## Instructions to follow
Return exactly the span of lines in the following data that opens with the line containing "No cycle follows." and closes with the line containing "Sum about 185.5". Include nothing else.

## Input for this task

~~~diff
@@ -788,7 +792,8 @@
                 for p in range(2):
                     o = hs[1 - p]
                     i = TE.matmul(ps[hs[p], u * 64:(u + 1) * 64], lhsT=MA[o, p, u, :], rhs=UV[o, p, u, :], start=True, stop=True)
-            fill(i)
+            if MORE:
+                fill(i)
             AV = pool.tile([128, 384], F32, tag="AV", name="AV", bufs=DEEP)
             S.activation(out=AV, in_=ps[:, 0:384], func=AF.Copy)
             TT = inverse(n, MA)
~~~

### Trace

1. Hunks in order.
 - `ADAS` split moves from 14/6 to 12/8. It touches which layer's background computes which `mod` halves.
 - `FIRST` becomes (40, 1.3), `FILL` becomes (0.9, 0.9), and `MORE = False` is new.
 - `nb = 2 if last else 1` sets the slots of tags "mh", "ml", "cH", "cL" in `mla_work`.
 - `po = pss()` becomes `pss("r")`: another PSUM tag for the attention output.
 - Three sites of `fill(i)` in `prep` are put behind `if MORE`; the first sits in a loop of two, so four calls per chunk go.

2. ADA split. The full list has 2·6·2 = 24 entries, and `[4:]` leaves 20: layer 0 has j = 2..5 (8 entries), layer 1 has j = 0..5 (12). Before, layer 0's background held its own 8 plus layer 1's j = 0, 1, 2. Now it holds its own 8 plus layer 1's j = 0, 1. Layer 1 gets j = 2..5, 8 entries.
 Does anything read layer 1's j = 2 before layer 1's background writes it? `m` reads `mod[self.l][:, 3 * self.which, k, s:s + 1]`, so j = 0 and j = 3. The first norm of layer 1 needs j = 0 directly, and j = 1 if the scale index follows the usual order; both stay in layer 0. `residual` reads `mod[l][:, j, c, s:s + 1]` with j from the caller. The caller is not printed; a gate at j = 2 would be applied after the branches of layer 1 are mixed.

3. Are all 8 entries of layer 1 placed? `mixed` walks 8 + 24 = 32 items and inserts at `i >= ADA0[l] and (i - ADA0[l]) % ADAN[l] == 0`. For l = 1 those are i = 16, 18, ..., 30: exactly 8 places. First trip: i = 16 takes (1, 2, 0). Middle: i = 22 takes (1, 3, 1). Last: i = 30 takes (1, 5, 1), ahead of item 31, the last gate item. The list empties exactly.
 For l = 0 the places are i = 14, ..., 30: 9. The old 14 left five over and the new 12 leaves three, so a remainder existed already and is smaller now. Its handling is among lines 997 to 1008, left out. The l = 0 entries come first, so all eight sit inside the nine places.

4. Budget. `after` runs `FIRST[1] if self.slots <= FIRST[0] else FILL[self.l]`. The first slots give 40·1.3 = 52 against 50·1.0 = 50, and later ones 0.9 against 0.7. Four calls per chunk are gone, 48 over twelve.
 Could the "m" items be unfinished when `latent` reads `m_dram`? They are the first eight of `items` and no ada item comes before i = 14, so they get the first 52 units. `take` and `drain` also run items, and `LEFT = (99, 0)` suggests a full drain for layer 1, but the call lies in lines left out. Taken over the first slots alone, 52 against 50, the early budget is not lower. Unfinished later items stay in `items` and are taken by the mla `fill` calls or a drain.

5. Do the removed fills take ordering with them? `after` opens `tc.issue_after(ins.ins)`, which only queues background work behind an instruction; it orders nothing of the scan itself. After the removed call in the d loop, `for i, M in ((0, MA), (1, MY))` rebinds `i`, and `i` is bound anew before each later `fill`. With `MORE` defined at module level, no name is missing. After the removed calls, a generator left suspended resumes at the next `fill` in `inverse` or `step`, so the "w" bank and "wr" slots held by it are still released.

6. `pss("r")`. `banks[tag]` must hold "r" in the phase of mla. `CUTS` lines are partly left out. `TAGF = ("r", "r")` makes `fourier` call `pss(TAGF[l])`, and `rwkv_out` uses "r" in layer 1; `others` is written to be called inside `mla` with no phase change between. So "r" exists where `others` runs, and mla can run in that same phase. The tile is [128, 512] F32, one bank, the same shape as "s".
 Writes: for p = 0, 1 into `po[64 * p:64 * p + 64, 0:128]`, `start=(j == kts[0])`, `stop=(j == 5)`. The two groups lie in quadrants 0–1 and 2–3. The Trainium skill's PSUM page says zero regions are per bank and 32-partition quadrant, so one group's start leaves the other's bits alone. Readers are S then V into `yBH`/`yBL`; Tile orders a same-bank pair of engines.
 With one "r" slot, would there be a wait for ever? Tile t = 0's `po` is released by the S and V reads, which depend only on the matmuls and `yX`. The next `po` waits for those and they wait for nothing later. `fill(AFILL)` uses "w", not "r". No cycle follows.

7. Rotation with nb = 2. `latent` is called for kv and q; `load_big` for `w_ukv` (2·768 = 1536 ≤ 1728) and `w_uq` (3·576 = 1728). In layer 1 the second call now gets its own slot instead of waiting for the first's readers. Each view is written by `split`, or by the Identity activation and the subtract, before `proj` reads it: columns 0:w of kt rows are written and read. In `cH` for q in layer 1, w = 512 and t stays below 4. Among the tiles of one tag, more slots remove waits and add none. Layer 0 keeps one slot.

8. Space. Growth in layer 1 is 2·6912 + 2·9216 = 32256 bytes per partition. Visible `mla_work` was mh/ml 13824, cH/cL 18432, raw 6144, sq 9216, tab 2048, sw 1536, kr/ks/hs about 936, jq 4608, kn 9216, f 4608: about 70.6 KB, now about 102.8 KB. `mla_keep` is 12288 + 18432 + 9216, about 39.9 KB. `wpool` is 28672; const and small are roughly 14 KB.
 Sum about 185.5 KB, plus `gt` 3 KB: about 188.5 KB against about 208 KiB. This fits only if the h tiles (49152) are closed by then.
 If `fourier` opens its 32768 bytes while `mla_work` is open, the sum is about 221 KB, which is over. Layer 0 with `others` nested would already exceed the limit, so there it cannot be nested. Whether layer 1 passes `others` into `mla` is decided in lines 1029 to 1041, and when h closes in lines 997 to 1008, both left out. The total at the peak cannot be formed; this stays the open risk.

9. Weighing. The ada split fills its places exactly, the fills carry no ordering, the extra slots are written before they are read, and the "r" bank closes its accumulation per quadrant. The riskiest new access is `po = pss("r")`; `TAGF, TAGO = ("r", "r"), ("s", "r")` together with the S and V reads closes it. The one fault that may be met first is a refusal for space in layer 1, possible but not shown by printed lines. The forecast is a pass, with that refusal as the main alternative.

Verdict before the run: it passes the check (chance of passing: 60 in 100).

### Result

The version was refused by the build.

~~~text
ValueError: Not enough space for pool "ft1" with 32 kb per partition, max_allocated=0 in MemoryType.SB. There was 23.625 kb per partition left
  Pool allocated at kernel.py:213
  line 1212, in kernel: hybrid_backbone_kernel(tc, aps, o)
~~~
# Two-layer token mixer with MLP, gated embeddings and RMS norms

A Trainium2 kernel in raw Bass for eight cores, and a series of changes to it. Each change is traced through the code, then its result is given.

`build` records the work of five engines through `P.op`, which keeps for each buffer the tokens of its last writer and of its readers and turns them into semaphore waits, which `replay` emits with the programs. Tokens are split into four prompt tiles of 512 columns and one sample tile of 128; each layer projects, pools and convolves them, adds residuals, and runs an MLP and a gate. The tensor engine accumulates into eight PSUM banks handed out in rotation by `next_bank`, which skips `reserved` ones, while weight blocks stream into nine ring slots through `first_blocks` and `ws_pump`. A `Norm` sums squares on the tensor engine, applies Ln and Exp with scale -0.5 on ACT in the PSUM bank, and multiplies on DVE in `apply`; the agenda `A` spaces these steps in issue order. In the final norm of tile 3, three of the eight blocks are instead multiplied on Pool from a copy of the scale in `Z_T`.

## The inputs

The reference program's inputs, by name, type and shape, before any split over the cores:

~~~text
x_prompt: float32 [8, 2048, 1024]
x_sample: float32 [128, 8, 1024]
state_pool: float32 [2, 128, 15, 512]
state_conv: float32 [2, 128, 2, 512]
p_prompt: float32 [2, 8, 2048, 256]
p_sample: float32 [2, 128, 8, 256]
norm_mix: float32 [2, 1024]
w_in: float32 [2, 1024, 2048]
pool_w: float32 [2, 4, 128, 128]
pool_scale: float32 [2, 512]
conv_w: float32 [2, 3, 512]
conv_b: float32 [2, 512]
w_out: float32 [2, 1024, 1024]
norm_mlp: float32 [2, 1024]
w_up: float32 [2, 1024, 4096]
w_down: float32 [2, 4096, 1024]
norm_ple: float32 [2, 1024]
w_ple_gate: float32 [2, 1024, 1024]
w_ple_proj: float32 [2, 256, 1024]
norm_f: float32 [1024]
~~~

## Written solution
 With one "r" slot, would there be a wait for ever? Tile t = 0's `po` is released by the S and V reads, which depend only on the matmuls and `yX`. The next `po` waits for those and they wait for nothing later. `fill(AFILL)` uses "w", not "r". No cycle follows.

7. Rotation with nb = 2. `latent` is called for kv and q; `load_big` for `w_ukv` (2·768 = 1536 ≤ 1728) and `w_uq` (3·576 = 1728). In layer 1 the second call now gets its own slot instead of waiting for the first's readers. Each view is written by `split`, or by the Identity activation and the subtract, before `proj` reads it: columns 0:w of kt rows are written and read. In `cH` for q in layer 1, w = 512 and t stays below 4. Among the tiles of one tag, more slots remove waits and add none. Layer 0 keeps one slot.

8. Space. Growth in layer 1 is 2·6912 + 2·9216 = 32256 bytes per partition. Visible `mla_work` was mh/ml 13824, cH/cL 18432, raw 6144, sq 9216, tab 2048, sw 1536, kr/ks/hs about 936, jq 4608, kn 9216, f 4608: about 70.6 KB, now about 102.8 KB. `mla_keep` is 12288 + 18432 + 9216, about 39.9 KB. `wpool` is 28672; const and small are roughly 14 KB.
 Sum about 185.5 KB, plus `gt` 3 KB: about 188.5 KB against about 208 KiB. This fits only if the h tiles (49152) are closed by then.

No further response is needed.